» **What is required**: Check each line of the listing for the word "about" and report the ones that have it.
== Segment start ==
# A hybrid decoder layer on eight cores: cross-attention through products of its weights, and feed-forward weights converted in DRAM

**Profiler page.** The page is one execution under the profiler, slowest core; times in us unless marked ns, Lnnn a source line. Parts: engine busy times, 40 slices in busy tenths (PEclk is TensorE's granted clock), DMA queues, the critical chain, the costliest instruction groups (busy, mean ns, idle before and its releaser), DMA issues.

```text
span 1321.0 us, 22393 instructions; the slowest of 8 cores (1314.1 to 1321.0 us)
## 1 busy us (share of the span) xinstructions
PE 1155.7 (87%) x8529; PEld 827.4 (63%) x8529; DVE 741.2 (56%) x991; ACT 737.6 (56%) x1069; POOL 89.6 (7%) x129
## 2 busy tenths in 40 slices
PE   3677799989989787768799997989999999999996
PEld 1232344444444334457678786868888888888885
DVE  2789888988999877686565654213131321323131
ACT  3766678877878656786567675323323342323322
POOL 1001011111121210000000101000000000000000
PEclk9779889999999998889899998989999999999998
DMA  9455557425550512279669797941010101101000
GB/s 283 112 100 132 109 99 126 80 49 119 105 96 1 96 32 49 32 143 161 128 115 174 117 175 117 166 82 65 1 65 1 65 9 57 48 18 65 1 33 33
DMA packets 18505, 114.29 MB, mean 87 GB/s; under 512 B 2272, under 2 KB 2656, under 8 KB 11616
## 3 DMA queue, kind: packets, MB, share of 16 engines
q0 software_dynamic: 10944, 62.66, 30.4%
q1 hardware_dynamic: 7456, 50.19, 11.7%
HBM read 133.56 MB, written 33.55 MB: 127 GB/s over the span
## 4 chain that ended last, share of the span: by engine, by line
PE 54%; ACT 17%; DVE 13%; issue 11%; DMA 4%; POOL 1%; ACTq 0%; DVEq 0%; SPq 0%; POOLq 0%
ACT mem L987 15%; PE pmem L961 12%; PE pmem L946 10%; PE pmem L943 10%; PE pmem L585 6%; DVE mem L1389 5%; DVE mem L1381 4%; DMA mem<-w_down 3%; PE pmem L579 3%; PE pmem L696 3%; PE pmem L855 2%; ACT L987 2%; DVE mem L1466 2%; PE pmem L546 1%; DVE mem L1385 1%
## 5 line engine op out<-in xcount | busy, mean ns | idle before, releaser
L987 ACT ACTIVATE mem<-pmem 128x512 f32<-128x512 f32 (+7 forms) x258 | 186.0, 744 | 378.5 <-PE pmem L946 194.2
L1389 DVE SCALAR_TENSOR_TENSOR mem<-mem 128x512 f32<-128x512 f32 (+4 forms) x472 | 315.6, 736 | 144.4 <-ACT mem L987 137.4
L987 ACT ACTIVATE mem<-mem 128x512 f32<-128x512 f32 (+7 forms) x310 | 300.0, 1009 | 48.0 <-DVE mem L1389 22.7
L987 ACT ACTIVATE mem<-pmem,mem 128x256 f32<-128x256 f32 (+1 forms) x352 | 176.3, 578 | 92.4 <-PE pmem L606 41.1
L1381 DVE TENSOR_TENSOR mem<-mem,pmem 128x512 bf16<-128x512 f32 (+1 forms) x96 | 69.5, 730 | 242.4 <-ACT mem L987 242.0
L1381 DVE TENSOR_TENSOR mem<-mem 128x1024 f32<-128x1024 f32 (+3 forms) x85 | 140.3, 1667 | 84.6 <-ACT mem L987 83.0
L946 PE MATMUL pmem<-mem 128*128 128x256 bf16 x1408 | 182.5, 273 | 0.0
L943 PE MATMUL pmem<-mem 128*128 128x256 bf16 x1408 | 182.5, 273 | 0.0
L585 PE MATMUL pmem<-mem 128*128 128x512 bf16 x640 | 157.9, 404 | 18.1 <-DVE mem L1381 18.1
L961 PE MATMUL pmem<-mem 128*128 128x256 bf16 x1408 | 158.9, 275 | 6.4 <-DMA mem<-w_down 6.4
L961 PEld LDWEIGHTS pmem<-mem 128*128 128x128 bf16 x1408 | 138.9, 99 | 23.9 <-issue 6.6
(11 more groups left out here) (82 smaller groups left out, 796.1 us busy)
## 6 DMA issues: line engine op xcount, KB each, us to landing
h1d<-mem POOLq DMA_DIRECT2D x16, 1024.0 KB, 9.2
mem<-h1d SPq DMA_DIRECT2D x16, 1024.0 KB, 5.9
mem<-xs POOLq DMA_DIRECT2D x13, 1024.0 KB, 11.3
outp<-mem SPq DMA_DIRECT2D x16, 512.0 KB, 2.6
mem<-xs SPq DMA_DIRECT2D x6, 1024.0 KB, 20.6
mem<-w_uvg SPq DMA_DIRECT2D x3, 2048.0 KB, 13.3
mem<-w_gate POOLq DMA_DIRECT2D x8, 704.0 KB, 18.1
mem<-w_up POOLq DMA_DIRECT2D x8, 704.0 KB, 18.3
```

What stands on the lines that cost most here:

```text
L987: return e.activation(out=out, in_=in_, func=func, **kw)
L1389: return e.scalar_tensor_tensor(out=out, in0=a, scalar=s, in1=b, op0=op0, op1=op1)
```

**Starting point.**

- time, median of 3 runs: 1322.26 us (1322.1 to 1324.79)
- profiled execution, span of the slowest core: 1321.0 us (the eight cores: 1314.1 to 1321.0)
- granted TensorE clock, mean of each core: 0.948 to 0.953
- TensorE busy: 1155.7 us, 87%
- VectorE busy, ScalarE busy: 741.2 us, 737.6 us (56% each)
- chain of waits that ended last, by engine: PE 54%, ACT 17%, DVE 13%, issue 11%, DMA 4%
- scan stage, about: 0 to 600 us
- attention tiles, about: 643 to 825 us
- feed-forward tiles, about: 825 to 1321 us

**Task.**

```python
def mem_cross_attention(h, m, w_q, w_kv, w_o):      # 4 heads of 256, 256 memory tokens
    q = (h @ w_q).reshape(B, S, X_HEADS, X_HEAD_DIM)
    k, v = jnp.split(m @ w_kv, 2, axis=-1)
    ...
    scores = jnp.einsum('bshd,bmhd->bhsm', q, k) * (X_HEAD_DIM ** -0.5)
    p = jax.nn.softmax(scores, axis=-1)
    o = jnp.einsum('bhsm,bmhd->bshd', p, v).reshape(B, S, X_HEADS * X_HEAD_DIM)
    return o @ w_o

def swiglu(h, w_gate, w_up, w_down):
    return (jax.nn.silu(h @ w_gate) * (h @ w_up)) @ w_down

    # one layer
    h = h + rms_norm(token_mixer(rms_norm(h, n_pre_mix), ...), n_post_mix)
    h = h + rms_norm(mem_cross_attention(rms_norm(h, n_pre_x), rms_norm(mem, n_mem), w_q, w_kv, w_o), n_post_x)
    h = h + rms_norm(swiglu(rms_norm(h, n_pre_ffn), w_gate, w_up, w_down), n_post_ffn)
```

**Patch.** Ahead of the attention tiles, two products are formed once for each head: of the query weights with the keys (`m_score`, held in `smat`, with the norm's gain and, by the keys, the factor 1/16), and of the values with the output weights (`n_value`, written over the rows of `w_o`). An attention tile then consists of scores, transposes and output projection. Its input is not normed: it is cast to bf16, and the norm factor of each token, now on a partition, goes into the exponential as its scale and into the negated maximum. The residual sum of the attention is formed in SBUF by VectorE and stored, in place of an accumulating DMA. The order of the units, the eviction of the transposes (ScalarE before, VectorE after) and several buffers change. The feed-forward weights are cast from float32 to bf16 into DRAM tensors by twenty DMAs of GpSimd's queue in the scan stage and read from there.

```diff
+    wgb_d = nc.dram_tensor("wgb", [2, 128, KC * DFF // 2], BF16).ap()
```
== Segment end ==
» **Expected answer**:
- scan stage, about: 0 to 600 us
- attention tiles, about: 643 to 825 us
- feed-forward tiles, about: 825 to 1321 us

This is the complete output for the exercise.